PROBLEM STATEMENT: All lines from the opening of the data to the line containing "A Trainium2 kernel" must be returned unchanged, and only those lines.

(Records from a data source)

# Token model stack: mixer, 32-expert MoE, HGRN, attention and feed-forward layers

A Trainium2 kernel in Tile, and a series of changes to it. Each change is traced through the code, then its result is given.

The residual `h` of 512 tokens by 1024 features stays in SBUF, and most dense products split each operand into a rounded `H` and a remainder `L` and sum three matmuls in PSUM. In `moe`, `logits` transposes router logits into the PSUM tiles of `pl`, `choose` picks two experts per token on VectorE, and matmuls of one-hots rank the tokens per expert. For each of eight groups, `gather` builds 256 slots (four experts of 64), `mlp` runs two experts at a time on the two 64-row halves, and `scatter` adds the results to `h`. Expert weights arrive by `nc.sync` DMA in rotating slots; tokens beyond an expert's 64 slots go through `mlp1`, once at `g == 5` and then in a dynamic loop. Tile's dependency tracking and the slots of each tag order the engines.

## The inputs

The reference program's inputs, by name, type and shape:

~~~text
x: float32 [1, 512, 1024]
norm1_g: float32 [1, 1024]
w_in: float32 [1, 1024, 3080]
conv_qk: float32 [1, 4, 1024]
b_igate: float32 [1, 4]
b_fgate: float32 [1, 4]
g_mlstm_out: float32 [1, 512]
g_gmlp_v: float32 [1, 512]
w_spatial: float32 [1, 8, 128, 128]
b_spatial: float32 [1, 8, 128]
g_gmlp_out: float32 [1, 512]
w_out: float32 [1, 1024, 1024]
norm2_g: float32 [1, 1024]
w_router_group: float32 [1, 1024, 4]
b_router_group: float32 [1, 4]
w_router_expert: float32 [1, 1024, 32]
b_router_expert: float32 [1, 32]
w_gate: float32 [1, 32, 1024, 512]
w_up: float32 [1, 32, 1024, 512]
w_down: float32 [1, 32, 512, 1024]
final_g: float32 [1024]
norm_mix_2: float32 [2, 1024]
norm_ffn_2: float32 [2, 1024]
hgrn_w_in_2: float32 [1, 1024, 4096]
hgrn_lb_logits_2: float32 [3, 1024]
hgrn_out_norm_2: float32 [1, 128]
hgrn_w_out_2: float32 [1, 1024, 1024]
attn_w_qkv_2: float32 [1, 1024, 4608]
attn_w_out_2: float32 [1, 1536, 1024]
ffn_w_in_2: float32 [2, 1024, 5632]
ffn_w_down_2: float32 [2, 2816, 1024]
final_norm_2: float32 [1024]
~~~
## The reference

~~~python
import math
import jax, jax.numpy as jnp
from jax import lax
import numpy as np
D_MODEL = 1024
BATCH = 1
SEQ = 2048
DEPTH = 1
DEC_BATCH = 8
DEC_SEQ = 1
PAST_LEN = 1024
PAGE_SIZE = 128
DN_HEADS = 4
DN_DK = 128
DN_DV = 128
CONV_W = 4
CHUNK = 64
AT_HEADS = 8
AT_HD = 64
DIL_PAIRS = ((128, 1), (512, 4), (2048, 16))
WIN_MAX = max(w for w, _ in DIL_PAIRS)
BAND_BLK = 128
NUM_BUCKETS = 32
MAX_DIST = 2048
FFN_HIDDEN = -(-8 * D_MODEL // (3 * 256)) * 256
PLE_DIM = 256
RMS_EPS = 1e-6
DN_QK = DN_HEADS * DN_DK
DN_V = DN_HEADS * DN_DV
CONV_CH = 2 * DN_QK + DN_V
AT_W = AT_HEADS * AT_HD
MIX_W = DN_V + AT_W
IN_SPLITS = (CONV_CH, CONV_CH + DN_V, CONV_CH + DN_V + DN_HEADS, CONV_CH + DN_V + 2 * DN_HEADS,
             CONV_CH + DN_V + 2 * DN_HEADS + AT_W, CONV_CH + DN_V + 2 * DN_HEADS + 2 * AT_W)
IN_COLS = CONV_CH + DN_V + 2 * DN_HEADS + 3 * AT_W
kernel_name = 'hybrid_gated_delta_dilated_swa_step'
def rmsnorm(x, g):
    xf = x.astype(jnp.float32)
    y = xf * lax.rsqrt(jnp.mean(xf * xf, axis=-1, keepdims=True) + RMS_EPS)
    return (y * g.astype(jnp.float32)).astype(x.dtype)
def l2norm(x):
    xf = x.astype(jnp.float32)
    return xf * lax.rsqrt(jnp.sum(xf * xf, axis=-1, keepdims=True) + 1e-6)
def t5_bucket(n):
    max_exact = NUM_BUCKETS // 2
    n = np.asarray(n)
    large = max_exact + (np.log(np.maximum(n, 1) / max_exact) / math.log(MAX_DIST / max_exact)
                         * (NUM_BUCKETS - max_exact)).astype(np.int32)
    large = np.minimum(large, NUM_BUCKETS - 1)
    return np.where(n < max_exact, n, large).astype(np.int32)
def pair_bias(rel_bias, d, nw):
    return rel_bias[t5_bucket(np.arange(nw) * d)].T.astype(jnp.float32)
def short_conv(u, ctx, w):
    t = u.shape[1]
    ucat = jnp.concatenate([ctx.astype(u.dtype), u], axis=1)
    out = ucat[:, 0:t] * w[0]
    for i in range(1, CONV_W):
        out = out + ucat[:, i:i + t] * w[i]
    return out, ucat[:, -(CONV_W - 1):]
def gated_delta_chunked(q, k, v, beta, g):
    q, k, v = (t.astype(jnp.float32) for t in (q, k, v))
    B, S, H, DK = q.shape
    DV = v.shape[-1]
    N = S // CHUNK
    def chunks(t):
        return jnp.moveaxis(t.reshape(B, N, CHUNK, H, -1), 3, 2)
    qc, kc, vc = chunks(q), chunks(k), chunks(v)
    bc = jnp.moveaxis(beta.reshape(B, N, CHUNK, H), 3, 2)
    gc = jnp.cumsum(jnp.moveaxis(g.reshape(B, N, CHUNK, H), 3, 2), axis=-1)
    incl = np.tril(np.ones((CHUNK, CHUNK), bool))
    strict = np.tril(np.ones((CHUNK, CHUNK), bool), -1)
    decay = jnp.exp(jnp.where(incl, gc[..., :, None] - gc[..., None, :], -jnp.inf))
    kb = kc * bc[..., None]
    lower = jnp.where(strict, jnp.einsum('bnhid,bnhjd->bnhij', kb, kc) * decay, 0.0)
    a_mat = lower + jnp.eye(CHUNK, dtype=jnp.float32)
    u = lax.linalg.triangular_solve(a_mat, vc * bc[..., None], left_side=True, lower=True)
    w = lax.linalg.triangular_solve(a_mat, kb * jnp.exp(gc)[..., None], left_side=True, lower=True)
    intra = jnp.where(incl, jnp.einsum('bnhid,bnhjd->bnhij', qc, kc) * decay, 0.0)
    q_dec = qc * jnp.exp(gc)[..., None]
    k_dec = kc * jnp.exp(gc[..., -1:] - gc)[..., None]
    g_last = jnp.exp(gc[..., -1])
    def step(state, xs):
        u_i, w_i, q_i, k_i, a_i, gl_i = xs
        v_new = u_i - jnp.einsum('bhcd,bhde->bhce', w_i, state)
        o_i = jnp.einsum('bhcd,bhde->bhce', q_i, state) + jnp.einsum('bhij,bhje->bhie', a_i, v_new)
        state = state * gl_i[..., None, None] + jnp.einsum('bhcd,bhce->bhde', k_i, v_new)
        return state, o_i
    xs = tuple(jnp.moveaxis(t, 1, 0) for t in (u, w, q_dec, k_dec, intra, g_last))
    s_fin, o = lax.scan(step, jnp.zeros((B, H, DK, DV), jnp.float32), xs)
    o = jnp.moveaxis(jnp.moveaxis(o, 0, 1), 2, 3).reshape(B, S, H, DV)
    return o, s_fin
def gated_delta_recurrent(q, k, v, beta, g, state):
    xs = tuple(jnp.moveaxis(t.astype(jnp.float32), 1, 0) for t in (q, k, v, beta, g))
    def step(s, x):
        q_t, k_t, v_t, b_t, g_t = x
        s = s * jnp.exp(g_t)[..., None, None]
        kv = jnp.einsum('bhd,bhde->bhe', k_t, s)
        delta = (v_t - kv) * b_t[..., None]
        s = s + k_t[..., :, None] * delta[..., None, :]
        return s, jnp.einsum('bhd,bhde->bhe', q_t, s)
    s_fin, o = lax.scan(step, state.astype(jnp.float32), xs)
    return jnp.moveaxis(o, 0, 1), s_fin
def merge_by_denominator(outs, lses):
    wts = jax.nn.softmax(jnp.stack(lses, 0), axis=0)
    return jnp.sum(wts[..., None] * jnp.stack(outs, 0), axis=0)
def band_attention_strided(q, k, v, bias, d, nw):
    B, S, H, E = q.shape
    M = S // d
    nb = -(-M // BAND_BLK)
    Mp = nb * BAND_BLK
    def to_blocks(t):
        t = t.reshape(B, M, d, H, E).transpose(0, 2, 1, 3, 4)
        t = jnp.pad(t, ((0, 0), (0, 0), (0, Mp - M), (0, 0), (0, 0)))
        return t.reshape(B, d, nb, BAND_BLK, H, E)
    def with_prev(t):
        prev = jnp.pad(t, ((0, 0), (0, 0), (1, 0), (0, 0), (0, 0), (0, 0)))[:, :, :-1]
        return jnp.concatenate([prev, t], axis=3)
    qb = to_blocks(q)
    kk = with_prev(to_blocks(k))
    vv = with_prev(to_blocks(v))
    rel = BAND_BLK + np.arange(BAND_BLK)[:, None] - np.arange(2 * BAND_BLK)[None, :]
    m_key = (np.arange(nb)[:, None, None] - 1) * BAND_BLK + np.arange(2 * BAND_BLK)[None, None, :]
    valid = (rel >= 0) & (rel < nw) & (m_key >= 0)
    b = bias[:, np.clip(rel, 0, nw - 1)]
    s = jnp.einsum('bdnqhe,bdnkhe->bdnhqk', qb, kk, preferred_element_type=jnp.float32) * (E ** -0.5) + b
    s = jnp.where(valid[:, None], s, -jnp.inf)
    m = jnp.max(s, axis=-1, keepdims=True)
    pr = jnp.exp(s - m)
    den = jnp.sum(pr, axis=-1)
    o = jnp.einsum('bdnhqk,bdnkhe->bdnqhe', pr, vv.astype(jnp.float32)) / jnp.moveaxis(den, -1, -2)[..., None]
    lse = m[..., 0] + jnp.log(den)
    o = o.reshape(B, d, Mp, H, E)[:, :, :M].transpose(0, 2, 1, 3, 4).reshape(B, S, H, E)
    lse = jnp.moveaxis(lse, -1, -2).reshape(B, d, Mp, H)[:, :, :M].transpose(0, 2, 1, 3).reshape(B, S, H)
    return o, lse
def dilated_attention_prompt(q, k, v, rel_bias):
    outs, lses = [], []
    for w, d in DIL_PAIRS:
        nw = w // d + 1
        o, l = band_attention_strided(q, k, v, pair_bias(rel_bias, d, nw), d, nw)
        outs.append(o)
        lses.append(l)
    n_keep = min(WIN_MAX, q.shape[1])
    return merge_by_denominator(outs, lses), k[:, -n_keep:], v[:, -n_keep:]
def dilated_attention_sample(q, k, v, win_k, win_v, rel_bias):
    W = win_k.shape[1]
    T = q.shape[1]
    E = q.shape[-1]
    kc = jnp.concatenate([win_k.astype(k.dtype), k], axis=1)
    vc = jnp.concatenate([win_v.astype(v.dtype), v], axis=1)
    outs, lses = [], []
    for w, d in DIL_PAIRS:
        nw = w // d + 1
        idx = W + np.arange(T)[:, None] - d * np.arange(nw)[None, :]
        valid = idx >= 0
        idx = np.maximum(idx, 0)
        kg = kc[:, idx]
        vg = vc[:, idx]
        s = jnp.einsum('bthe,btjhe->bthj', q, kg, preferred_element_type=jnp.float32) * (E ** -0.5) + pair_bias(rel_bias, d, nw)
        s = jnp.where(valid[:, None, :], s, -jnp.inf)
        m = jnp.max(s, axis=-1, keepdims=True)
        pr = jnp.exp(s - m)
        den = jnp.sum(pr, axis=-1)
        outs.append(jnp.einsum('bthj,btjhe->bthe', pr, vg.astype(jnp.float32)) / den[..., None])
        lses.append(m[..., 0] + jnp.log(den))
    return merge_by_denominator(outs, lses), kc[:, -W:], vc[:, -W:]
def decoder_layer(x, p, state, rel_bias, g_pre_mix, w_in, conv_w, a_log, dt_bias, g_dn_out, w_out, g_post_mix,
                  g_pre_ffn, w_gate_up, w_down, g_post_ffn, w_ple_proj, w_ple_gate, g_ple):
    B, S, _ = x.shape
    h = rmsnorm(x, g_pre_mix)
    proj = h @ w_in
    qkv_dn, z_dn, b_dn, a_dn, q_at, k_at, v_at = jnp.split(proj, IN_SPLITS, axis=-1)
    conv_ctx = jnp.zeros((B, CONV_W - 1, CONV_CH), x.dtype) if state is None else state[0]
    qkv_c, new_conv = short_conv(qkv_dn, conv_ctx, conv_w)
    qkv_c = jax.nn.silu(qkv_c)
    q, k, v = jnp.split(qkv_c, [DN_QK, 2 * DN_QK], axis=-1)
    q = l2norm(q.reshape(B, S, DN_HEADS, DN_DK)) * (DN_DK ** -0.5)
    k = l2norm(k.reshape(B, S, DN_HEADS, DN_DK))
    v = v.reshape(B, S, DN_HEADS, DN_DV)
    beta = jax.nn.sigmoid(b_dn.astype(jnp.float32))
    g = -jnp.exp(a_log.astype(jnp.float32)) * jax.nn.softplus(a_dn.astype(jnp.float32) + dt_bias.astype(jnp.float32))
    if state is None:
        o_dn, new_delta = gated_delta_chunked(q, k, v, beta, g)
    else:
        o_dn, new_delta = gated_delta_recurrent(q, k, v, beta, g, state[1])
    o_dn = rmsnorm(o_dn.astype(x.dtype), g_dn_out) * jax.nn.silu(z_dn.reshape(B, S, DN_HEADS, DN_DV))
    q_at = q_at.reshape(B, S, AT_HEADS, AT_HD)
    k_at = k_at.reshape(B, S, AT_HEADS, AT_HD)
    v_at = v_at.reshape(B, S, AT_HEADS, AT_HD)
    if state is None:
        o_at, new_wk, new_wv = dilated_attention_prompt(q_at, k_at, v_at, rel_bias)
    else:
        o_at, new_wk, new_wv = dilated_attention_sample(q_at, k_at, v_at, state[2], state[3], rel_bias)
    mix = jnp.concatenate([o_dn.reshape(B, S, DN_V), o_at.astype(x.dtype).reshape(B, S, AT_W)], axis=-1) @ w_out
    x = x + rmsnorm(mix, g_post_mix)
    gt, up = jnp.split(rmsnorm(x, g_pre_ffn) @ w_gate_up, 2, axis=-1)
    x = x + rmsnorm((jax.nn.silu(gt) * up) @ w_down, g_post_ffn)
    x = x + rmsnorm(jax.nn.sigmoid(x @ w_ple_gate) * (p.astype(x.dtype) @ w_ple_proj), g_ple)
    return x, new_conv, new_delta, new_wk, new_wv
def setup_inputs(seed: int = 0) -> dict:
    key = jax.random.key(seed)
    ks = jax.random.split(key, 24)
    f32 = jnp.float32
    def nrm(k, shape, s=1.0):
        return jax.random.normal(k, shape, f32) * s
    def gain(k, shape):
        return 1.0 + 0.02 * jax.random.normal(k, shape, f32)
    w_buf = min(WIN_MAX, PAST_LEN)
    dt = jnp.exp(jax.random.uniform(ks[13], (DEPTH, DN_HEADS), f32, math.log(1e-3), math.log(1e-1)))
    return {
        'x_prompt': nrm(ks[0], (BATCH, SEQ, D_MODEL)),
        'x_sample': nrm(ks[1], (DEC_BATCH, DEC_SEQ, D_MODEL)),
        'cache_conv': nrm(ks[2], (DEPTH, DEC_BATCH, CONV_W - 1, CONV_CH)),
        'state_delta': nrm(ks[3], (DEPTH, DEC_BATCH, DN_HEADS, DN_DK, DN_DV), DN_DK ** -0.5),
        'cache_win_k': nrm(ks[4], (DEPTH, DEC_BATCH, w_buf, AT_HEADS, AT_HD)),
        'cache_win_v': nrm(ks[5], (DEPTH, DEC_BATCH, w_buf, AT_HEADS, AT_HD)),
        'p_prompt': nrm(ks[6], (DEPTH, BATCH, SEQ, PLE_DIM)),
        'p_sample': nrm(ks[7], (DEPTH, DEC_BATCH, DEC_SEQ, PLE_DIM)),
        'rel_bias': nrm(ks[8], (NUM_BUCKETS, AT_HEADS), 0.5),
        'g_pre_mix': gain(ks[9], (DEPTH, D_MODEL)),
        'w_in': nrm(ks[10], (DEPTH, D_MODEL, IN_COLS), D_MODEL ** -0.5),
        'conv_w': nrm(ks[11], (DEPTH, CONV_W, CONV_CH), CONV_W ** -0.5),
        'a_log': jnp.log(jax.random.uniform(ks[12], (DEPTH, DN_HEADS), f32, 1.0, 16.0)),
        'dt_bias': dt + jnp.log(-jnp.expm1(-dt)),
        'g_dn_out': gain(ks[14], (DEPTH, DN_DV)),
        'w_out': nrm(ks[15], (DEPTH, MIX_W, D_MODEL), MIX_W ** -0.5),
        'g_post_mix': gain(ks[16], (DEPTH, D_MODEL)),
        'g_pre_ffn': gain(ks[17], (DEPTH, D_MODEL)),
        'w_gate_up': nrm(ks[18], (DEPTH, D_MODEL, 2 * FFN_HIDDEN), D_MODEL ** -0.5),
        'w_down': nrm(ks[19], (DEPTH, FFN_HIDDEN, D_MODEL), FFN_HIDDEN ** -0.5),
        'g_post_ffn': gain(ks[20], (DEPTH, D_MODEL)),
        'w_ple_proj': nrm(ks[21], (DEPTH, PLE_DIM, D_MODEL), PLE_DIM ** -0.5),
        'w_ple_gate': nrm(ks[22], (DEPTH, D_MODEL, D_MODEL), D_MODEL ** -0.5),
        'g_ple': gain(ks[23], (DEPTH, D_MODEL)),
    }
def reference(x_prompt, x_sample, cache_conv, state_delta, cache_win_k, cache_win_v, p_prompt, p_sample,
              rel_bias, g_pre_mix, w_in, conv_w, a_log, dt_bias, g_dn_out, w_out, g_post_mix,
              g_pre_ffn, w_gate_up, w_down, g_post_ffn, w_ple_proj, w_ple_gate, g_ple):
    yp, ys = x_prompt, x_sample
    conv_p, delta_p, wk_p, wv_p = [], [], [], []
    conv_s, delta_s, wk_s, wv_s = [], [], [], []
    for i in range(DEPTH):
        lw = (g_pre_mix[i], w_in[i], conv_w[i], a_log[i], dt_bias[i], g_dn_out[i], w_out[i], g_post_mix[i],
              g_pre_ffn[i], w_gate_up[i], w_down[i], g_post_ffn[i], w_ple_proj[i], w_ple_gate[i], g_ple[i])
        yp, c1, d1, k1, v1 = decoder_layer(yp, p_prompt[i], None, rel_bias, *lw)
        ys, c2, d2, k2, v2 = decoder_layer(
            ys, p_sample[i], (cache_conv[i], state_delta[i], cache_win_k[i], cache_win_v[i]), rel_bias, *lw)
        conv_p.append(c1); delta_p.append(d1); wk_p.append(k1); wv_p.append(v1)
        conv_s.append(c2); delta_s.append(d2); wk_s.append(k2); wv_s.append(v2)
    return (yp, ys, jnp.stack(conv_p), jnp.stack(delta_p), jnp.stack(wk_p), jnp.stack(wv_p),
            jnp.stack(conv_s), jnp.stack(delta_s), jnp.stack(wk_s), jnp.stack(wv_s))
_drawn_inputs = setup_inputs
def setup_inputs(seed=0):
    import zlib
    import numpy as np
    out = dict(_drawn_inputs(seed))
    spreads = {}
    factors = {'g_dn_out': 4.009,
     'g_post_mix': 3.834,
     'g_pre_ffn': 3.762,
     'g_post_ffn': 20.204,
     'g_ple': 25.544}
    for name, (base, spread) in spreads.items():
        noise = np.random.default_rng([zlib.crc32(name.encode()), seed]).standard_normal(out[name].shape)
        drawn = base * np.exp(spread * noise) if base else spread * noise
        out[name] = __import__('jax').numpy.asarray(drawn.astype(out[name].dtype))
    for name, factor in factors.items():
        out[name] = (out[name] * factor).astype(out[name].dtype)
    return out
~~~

SOLUTION:
# Token model stack: mixer, 32-expert MoE, HGRN, attention and feed-forward layers

A Trainium2 kernel in Tile, and a series of changes to it. Each change is traced through the code, then its result is given.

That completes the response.